Exercise prompt
Below this line is a set of entries; quote exactly the lines from the line that contains "return mm(BANK[u %" to the line that contains "pe.wait_ge(h_low, k + 1)", both lines included.

Material shown
========================

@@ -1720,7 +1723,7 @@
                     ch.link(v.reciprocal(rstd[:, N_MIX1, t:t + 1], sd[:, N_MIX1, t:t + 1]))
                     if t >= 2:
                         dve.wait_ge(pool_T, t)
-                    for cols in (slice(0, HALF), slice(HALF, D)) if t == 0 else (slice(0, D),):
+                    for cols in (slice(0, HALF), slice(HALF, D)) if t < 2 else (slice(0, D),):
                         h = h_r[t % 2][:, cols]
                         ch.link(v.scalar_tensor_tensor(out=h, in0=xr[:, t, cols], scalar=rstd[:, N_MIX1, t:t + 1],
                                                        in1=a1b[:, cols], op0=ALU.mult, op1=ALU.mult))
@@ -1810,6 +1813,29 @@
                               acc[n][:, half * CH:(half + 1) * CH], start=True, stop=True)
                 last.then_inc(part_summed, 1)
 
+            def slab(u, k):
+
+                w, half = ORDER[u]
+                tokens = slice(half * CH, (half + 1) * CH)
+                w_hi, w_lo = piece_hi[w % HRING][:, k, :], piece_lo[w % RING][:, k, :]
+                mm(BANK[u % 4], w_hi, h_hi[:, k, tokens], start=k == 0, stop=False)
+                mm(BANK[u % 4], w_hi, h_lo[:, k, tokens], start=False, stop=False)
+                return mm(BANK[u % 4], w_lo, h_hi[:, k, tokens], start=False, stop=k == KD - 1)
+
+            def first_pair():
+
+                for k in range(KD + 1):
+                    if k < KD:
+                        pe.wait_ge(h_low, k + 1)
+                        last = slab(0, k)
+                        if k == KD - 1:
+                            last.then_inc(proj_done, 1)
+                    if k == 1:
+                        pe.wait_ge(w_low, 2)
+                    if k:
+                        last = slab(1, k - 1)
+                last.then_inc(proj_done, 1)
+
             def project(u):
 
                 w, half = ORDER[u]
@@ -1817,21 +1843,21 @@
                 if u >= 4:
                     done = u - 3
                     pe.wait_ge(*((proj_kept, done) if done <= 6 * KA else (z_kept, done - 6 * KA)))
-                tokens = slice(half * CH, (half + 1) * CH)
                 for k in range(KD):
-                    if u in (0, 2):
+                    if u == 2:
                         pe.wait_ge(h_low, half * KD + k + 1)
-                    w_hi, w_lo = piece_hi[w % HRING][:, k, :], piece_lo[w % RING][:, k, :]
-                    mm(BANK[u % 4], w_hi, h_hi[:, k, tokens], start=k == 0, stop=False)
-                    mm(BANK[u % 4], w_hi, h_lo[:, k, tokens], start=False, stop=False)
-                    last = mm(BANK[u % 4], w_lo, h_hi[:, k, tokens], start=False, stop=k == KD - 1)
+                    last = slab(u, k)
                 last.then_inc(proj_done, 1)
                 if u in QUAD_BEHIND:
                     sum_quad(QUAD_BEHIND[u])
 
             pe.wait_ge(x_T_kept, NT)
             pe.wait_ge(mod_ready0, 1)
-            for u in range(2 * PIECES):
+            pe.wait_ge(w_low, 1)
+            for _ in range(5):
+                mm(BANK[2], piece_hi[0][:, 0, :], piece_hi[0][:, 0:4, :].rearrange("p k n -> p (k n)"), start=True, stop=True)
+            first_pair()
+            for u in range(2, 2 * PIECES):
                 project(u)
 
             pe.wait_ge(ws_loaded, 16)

========================

Solution
+                return mm(BANK[u % 4], w_lo, h_hi[:, k, tokens], start=False, stop=k == KD - 1)
+
+            def first_pair():
+
+                for k in range(KD + 1):
+                    if k < KD:
+                        pe.wait_ge(h_low, k + 1)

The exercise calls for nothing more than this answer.